Segment Start: Given information
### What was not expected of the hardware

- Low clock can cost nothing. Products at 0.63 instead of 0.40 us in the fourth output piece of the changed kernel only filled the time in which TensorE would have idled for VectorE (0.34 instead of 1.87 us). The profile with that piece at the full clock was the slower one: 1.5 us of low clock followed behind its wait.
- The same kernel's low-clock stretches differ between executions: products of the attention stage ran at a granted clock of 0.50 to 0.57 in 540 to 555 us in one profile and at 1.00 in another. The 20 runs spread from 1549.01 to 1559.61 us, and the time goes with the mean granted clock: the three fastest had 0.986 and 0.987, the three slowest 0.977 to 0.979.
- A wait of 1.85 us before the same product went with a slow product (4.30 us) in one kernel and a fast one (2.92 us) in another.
Segment End: Given information
● **Exercise aim**
What is needed is every line from the data above that includes the string "kernel", copied out.

● **Answer for this exercise**
- Low clock can cost nothing. Products at 0.63 instead of 0.40 us in the fourth output piece of the changed kernel only filled the time in which TensorE would have idled for VectorE (0.34 instead of 1.87 us). The profile with that piece at the full clock was the slower one: 1.5 us of low clock followed behind its wait.
- The same kernel's low-clock stretches differ between executions: products of the attention stage ran at a granted clock of 0.50 to 0.57 in 540 to 555 us in one profile and at 1.00 in another. The 20 runs spread from 1549.01 to 1559.61 us, and the time goes with the mean granted clock: the three fastest had 0.986 and 0.987, the three slowest 0.977 to 0.979.
- A wait of 1.85 us before the same product went with a slow product (4.30 us) in one kernel and a fast one (2.92 us) in another.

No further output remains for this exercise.